%%

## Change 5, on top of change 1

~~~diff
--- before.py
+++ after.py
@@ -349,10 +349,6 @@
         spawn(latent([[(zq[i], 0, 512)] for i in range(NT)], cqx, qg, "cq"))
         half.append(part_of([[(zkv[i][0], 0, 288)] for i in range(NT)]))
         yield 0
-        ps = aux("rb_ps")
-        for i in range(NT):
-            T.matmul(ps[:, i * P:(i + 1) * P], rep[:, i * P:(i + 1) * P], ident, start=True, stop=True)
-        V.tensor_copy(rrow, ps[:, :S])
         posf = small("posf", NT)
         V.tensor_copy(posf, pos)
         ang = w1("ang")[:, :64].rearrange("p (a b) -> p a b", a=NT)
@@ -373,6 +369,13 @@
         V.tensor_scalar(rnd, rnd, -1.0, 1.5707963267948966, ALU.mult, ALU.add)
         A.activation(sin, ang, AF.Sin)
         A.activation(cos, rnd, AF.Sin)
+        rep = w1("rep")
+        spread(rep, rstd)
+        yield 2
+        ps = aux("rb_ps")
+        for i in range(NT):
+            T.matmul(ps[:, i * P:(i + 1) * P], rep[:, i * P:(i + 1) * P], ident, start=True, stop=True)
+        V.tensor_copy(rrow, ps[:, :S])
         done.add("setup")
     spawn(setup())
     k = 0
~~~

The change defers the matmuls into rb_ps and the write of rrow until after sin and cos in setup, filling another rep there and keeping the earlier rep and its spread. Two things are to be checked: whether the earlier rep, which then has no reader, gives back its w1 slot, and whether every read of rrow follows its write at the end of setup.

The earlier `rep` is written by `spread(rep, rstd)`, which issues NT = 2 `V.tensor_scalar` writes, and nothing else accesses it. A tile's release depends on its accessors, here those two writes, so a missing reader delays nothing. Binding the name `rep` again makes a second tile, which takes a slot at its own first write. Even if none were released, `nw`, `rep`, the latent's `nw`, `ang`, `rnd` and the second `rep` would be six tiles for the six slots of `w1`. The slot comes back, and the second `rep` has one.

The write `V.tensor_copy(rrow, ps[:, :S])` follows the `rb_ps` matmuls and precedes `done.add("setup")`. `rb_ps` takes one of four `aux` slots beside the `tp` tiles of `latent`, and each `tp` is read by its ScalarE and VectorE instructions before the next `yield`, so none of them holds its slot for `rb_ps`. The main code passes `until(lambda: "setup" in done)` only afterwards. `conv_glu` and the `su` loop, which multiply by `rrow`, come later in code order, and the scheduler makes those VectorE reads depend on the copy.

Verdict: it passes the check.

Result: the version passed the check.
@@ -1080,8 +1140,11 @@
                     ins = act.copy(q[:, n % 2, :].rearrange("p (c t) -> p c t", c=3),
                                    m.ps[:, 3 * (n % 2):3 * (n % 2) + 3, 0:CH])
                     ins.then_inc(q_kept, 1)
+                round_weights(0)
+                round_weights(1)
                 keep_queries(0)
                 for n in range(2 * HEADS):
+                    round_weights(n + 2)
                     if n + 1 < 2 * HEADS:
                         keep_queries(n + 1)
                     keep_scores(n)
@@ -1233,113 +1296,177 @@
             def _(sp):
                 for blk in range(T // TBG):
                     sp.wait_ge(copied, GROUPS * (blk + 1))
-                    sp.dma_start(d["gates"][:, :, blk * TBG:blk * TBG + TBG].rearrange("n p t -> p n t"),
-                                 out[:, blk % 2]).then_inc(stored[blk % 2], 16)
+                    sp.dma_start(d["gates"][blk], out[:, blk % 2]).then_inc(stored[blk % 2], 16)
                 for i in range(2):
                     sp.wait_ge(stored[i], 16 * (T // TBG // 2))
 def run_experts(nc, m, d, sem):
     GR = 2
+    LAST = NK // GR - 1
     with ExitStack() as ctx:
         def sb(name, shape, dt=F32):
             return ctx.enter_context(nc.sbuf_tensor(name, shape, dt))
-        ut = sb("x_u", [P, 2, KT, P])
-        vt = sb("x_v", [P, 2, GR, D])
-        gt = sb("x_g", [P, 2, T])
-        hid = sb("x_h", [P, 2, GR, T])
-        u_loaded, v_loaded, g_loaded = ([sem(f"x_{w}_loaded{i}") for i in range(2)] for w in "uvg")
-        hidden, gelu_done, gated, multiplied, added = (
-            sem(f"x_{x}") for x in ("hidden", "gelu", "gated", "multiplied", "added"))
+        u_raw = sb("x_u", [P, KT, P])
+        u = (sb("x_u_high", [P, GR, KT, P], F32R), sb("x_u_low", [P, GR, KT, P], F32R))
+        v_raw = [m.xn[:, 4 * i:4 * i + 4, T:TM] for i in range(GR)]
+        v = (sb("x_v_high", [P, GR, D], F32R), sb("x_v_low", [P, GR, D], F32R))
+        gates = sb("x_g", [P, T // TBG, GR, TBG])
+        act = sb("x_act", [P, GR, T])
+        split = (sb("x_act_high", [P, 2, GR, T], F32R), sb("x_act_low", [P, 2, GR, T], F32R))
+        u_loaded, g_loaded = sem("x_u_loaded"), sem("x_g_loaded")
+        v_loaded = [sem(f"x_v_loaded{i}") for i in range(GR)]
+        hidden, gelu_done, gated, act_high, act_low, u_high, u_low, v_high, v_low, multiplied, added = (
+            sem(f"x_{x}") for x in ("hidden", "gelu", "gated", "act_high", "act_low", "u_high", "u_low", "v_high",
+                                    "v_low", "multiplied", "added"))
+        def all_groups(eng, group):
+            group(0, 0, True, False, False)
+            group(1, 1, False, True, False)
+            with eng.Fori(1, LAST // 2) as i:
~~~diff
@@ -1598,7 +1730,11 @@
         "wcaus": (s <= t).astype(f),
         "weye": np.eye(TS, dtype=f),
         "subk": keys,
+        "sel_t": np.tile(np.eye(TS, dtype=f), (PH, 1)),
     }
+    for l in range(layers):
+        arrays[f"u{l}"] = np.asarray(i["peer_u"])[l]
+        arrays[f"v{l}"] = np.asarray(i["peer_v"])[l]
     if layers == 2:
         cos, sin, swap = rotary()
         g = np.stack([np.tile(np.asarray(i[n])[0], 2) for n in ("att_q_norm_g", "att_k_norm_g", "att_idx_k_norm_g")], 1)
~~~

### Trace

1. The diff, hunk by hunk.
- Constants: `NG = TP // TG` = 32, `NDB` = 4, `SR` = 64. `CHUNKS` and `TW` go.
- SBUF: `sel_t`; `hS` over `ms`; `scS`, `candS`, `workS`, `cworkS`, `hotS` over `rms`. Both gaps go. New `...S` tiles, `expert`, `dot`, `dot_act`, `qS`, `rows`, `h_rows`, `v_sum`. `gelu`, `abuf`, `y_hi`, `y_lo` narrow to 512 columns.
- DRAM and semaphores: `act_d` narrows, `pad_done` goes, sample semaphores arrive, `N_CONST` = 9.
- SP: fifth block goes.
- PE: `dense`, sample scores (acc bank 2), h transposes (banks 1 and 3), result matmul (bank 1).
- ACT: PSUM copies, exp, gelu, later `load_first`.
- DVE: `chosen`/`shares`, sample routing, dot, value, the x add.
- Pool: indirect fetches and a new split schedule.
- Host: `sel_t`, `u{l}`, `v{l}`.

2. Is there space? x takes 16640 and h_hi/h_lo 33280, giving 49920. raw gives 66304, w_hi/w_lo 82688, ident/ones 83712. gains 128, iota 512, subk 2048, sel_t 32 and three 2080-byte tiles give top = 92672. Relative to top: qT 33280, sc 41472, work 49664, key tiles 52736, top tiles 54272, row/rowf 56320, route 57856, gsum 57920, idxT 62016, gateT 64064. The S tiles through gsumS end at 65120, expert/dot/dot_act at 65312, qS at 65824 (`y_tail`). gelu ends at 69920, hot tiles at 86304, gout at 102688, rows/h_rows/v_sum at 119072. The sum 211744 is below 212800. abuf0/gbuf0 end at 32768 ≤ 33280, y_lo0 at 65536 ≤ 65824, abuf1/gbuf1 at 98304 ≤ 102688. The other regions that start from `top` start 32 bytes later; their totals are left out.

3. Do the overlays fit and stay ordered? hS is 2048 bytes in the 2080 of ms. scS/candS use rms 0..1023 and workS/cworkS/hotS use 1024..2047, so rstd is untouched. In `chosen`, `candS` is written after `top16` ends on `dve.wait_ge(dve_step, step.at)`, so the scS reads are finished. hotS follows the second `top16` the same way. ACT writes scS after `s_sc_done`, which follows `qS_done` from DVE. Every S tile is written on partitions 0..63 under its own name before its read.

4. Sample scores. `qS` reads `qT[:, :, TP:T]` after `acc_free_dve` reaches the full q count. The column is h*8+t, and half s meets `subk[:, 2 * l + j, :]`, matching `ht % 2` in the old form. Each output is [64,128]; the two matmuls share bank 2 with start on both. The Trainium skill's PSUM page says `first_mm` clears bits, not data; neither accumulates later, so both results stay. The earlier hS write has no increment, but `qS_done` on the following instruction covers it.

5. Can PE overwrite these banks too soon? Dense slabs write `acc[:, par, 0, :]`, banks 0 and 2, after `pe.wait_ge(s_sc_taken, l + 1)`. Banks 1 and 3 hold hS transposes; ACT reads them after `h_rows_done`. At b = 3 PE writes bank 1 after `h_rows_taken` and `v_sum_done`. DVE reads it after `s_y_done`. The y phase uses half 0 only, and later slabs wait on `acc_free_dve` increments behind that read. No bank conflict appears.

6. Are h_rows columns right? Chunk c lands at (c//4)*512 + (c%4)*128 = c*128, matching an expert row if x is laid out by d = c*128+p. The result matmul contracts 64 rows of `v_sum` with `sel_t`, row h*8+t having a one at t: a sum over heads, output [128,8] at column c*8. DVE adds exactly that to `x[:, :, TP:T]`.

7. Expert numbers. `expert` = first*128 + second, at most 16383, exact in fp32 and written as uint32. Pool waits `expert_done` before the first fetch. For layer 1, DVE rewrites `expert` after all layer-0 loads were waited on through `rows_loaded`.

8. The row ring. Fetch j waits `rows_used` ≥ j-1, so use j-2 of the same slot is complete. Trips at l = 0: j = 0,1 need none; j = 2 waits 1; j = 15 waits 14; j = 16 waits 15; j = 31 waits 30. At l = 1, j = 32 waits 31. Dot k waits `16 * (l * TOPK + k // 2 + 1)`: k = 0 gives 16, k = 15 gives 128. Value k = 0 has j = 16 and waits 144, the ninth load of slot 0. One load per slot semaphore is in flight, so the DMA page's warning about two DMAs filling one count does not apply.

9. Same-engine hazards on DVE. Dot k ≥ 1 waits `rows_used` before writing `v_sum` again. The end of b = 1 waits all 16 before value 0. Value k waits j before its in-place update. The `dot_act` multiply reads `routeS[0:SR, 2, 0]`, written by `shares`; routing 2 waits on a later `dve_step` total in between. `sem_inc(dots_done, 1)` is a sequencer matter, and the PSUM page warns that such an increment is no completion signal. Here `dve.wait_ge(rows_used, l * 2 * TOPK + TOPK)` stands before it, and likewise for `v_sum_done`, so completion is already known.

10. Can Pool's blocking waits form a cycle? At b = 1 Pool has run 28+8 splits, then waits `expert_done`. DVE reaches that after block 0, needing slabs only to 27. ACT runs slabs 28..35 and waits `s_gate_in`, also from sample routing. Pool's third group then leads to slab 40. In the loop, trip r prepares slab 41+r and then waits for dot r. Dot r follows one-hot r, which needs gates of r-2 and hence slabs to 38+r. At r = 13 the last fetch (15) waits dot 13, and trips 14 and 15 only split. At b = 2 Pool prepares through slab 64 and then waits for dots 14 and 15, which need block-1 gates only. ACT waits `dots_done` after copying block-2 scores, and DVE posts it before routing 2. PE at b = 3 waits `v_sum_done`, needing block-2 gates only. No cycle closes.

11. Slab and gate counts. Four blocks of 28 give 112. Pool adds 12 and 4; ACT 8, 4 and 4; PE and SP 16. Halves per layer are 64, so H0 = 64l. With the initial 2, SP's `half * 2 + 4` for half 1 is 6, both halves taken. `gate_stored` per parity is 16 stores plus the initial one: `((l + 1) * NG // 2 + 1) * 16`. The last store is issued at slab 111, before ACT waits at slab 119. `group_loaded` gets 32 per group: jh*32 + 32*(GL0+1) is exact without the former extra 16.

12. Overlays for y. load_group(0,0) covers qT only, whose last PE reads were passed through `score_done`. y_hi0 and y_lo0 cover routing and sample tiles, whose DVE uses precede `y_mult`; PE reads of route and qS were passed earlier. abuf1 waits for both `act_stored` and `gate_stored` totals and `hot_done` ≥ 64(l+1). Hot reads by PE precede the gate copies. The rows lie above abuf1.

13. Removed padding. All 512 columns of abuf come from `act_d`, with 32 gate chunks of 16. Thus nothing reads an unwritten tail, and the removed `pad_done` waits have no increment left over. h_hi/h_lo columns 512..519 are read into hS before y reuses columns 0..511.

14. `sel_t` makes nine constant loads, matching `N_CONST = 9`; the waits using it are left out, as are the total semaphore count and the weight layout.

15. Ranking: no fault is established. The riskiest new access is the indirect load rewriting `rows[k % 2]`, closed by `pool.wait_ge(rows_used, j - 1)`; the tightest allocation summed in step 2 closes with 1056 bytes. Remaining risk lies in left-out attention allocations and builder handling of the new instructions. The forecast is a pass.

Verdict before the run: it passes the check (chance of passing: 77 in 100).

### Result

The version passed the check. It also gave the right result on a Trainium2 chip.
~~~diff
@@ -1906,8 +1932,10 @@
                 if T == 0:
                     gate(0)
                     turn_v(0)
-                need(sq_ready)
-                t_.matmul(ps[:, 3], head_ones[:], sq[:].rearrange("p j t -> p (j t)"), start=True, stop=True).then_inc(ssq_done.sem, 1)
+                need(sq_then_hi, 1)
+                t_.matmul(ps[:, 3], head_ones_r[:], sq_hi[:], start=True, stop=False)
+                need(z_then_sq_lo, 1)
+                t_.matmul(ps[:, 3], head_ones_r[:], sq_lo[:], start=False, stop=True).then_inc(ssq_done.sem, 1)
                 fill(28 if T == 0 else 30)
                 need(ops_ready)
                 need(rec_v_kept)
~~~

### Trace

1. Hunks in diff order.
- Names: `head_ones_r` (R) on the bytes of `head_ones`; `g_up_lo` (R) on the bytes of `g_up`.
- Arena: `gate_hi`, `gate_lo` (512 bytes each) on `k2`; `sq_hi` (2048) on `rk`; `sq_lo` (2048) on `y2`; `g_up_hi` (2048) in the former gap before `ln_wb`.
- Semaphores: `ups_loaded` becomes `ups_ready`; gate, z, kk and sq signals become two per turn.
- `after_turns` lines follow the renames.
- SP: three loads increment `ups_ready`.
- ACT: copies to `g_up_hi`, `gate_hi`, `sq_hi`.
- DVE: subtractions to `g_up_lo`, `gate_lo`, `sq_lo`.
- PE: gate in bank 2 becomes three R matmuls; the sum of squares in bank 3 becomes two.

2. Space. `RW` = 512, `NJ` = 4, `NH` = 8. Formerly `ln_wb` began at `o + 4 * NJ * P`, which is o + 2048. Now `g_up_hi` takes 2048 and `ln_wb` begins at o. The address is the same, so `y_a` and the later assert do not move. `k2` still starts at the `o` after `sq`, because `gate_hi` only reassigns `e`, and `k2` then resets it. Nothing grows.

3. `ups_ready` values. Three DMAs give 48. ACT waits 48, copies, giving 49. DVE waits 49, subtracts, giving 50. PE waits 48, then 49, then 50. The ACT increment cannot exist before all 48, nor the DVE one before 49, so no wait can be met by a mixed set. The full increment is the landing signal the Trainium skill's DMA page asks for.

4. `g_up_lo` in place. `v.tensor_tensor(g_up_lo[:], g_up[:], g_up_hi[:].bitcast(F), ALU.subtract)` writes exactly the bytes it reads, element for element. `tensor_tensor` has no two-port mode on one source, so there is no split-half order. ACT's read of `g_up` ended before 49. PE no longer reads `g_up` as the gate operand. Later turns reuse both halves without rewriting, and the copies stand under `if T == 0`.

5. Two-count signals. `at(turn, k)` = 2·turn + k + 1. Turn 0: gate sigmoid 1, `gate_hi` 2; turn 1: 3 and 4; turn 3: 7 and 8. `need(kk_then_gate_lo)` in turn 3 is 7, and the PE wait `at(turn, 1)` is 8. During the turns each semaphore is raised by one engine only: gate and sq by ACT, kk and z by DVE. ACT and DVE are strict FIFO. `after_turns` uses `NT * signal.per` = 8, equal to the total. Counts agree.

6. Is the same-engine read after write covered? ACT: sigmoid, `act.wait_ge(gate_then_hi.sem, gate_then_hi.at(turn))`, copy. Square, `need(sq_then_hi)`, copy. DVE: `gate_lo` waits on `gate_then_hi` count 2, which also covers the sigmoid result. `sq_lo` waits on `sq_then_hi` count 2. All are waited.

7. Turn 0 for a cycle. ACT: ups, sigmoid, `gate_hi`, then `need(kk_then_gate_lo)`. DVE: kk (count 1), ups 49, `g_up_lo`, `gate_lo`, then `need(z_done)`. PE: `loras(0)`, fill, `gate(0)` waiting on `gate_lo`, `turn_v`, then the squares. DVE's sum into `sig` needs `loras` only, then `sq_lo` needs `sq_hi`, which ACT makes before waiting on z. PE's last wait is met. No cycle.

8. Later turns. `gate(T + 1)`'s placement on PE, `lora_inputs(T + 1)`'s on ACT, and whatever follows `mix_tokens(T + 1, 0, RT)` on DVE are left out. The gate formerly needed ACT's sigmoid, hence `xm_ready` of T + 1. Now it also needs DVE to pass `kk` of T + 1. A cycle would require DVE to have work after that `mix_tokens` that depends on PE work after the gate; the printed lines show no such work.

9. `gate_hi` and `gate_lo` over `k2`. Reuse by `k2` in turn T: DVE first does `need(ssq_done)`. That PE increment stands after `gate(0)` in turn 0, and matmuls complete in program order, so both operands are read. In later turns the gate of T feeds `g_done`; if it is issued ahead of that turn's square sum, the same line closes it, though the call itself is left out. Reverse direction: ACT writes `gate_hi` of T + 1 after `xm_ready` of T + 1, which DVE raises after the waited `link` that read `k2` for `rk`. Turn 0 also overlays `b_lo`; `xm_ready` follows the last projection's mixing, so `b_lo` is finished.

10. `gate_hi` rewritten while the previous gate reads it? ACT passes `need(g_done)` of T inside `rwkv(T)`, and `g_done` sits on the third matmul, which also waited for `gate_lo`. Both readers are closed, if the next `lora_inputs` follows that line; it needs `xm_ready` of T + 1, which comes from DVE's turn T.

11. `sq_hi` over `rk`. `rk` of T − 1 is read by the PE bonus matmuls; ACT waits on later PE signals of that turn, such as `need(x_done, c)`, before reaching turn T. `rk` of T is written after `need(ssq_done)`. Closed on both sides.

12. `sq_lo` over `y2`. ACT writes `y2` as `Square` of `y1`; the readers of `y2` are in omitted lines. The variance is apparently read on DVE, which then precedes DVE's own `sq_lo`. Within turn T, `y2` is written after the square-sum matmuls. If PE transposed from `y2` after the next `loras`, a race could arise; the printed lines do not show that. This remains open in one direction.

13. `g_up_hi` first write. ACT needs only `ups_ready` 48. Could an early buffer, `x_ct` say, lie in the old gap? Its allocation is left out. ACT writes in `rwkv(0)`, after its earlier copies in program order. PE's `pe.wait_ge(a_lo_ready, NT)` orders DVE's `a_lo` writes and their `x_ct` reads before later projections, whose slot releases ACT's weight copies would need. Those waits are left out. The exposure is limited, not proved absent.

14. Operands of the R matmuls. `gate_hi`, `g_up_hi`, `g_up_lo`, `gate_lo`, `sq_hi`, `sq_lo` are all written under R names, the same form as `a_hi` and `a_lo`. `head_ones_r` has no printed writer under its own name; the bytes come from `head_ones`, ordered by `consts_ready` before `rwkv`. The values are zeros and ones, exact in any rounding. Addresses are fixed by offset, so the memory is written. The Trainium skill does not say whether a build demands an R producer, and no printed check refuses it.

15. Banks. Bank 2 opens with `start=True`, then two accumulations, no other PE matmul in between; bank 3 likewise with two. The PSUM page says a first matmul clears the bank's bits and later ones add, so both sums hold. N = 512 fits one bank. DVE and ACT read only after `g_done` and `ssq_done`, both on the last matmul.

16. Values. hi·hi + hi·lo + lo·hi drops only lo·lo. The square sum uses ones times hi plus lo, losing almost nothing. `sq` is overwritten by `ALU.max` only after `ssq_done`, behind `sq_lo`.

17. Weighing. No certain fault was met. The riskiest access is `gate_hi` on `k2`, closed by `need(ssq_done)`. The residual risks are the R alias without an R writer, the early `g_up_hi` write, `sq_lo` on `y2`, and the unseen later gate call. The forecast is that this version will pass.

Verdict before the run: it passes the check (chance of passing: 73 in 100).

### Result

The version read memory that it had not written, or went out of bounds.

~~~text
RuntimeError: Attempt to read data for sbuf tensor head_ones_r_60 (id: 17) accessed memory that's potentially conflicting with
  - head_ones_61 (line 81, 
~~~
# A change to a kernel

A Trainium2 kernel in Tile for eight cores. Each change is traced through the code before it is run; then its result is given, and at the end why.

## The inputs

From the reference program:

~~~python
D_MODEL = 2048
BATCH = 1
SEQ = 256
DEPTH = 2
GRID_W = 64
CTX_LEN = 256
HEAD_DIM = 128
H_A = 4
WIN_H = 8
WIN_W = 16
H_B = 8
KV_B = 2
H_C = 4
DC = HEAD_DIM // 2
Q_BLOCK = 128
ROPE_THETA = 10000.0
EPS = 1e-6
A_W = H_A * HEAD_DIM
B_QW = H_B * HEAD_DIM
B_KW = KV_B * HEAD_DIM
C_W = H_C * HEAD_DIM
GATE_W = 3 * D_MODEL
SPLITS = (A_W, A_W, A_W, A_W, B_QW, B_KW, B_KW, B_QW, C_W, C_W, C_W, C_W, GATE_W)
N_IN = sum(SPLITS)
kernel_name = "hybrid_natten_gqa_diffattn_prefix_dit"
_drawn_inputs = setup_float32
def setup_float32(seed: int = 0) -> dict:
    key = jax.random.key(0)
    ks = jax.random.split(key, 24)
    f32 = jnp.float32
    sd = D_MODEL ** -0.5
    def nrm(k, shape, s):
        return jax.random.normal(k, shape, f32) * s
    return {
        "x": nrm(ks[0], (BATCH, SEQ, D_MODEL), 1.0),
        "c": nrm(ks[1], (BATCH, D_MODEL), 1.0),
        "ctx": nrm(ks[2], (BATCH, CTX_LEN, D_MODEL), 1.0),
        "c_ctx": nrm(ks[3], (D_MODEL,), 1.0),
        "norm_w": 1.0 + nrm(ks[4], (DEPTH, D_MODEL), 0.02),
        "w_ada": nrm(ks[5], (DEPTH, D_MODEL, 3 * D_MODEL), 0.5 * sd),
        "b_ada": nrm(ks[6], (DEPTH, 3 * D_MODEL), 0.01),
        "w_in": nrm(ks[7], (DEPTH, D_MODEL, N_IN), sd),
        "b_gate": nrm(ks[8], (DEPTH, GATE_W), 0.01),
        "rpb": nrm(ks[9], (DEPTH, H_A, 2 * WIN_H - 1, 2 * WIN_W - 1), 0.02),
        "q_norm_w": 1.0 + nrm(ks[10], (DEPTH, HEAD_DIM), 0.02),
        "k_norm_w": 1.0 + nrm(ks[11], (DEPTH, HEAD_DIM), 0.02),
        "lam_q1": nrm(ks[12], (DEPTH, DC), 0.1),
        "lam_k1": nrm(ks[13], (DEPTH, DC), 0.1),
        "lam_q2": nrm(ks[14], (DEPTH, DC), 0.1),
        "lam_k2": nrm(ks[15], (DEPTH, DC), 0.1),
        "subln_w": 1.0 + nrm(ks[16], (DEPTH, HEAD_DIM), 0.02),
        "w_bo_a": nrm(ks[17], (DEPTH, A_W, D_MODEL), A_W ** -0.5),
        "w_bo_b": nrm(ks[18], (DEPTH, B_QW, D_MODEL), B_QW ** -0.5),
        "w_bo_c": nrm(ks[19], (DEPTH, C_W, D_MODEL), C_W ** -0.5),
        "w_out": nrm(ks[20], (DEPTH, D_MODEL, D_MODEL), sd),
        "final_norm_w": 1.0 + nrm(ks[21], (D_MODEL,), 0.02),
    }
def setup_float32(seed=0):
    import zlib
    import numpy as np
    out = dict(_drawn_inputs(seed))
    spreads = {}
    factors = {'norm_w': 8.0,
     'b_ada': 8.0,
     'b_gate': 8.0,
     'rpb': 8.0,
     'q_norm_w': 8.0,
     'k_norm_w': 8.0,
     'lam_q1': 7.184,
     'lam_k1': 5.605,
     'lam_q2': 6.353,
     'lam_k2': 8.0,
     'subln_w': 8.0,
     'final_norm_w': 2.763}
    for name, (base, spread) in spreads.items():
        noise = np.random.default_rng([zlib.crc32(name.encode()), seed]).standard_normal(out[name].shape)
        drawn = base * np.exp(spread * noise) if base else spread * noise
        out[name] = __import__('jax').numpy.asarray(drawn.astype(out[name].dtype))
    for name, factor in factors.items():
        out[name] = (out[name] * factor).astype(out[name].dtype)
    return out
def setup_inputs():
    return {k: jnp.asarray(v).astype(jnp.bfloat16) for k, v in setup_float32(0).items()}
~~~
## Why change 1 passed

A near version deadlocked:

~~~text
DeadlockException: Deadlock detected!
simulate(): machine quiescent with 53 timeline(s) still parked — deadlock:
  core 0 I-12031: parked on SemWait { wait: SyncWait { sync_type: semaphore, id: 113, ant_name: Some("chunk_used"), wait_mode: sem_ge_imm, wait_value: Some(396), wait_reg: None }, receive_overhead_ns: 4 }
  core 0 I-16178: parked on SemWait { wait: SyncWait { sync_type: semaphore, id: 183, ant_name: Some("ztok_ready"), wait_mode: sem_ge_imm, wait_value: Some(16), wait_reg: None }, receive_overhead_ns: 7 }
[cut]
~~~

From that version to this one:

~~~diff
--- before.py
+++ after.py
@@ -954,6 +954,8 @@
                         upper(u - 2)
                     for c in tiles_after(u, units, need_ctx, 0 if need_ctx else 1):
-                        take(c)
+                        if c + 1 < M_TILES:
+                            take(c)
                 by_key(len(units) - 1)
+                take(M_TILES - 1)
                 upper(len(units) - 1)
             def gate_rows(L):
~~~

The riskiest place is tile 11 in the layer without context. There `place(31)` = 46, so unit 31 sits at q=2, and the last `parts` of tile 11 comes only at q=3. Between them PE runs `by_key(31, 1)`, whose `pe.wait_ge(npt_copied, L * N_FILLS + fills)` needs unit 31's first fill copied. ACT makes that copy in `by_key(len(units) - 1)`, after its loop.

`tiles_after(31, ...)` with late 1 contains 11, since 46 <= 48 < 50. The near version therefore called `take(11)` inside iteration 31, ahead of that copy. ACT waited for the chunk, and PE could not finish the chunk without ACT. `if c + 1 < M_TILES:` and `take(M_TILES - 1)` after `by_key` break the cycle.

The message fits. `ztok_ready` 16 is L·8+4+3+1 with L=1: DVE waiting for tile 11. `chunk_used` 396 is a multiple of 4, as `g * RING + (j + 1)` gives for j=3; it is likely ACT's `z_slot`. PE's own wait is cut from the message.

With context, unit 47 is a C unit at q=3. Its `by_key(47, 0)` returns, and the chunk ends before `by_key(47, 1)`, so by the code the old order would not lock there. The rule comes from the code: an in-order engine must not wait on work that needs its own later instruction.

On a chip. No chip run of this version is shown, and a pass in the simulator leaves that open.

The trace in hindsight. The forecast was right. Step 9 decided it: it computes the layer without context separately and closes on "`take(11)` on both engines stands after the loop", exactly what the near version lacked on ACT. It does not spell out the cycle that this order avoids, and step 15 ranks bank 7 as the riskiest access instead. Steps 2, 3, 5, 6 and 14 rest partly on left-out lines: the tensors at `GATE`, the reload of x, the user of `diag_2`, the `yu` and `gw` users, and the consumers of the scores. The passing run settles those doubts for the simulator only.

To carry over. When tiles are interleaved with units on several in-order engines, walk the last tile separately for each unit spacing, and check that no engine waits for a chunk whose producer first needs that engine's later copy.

%%

ASSIGNED TASK: With the line holding "(512 bytes each)" as the first and the line holding "- SP: three" as the last, set down that range of the entries above exactly, and nothing else.

THE ANSWER:
- Arena: `gate_hi`, `gate_lo` (512 bytes each) on `k2`; `sq_hi` (2048) on `rk`; `sq_lo` (2048) on `y2`; `g_up_hi` (2048) in the former gap before `ln_wb`.
- Semaphores: `ups_loaded` becomes `ups_ready`; gate, z, kk and sq signals become two per turn.
- `after_turns` lines follow the renames.
- SP: three loads increment `ups_ready`.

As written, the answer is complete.